__TASK DIRECTIONS__:
Exactly reproduce the lines from the line that has "0, slice(0, 4))" down to the last line of the entries, inclusive.

[EXTRACTED DATA Boundary: Start]

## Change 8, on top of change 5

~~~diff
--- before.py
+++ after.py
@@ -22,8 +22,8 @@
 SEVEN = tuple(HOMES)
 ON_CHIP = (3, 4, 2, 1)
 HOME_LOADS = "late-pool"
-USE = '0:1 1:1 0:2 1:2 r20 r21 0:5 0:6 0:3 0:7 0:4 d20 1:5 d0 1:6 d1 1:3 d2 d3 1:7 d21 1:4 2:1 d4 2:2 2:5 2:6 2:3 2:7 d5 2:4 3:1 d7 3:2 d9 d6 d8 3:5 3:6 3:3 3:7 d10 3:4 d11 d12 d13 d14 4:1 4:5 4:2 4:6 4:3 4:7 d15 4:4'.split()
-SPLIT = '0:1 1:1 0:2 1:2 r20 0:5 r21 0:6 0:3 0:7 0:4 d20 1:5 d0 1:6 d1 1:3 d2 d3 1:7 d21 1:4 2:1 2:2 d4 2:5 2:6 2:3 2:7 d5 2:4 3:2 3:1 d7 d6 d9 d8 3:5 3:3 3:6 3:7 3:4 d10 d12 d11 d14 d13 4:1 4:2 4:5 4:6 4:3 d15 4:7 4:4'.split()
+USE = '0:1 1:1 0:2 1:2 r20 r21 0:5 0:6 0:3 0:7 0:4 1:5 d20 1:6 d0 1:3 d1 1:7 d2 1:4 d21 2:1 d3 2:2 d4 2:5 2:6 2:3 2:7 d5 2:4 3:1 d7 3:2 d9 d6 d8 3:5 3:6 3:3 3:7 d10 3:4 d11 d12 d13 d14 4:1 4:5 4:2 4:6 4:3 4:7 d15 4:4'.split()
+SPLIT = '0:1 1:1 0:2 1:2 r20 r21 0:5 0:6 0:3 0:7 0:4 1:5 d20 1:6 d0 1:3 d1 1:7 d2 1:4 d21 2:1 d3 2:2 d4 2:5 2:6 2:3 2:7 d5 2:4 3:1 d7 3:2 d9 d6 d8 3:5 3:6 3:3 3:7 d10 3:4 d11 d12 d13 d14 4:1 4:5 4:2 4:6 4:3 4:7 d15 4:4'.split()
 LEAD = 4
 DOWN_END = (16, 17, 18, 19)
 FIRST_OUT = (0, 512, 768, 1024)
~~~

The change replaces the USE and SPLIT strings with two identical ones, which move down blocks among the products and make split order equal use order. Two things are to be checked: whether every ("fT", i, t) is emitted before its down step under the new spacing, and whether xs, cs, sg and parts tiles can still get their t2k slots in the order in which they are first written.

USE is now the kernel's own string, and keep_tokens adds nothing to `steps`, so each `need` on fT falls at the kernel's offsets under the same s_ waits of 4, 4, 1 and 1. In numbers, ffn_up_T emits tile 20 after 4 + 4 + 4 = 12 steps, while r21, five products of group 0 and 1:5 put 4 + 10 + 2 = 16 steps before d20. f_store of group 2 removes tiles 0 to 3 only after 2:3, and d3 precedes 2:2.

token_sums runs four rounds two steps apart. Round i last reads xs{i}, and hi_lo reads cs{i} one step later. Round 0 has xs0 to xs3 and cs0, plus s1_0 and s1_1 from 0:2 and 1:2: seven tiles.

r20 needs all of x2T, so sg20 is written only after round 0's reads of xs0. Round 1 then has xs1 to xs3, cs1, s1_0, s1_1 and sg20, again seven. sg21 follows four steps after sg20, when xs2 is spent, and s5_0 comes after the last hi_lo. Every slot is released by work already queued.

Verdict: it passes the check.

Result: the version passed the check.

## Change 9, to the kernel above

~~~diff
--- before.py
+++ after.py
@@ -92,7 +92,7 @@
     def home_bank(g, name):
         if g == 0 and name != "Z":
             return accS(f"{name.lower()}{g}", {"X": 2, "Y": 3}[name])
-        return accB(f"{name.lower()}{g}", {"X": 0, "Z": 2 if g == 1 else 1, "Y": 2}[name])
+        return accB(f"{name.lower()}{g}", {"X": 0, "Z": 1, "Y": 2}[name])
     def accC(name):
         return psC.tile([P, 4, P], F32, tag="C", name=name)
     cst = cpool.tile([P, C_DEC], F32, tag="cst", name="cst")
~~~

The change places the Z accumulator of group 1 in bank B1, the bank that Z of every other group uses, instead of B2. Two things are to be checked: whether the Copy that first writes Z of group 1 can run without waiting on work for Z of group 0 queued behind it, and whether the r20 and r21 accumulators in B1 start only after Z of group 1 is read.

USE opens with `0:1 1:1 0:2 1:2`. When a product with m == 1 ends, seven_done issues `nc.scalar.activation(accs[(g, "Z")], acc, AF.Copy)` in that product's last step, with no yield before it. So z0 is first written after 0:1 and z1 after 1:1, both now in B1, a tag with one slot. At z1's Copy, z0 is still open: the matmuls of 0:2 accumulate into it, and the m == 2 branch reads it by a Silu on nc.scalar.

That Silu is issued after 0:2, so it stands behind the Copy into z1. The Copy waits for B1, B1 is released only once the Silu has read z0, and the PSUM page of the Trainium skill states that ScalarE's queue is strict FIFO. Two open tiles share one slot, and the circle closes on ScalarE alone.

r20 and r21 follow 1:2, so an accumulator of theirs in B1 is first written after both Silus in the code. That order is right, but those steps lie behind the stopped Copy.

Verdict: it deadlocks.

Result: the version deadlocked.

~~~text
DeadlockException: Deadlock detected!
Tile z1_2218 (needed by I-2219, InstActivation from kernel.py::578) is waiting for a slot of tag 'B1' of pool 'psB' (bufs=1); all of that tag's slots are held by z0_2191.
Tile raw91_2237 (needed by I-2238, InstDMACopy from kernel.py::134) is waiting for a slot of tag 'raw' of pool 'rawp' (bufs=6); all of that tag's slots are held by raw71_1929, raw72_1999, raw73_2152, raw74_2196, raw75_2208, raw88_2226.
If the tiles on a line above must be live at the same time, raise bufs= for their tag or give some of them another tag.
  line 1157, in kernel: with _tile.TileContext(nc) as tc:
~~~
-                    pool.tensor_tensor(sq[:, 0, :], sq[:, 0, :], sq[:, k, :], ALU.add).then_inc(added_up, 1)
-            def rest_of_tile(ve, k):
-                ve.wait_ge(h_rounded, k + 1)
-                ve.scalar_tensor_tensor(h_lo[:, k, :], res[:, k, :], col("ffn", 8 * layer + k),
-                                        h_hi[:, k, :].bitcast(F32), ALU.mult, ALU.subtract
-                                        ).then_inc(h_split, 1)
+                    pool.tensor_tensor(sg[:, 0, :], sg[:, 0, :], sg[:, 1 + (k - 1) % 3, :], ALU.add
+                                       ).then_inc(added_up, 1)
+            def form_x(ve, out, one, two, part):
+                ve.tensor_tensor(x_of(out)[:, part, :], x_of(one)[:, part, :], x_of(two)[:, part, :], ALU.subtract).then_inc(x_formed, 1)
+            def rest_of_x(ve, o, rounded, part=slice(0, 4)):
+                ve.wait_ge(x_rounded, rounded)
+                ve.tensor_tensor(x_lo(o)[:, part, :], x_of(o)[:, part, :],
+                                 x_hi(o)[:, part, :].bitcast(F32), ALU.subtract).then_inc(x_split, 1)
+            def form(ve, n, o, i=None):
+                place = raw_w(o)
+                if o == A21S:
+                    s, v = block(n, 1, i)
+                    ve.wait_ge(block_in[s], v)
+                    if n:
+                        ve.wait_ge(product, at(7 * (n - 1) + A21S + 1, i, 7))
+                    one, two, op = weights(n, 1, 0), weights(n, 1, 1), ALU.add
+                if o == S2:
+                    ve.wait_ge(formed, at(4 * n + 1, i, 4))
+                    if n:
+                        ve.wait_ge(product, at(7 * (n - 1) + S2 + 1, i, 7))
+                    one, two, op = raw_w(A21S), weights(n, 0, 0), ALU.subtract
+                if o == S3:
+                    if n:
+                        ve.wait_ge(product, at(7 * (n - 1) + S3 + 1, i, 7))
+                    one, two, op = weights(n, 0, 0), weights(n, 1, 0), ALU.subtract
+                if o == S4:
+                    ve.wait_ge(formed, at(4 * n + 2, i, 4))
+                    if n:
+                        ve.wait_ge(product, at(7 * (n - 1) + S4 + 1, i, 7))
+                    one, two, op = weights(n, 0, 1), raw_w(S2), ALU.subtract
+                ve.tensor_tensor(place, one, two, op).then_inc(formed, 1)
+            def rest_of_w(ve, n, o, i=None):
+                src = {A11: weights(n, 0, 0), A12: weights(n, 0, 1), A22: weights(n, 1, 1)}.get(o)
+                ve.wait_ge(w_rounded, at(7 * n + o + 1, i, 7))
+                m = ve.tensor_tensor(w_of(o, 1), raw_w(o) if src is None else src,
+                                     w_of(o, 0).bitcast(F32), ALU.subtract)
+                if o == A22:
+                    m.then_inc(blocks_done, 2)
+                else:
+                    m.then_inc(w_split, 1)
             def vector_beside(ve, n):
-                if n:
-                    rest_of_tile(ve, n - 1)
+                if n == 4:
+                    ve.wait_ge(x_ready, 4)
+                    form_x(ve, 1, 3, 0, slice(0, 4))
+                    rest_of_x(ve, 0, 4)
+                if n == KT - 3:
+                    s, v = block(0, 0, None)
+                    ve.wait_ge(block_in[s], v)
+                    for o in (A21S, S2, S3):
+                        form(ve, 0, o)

[EXTRACTED DATA Boundary: End]

__FINISHED EXERCISE__:
+                    form_x(ve, 1, 3, 0, slice(0, 4))
+                    rest_of_x(ve, 0, 4)
+                if n == KT - 3:
+                    s, v = block(0, 0, None)
+                    ve.wait_ge(block_in[s], v)
+                    for o in (A21S, S2, S3):
+                        form(ve, 0, o)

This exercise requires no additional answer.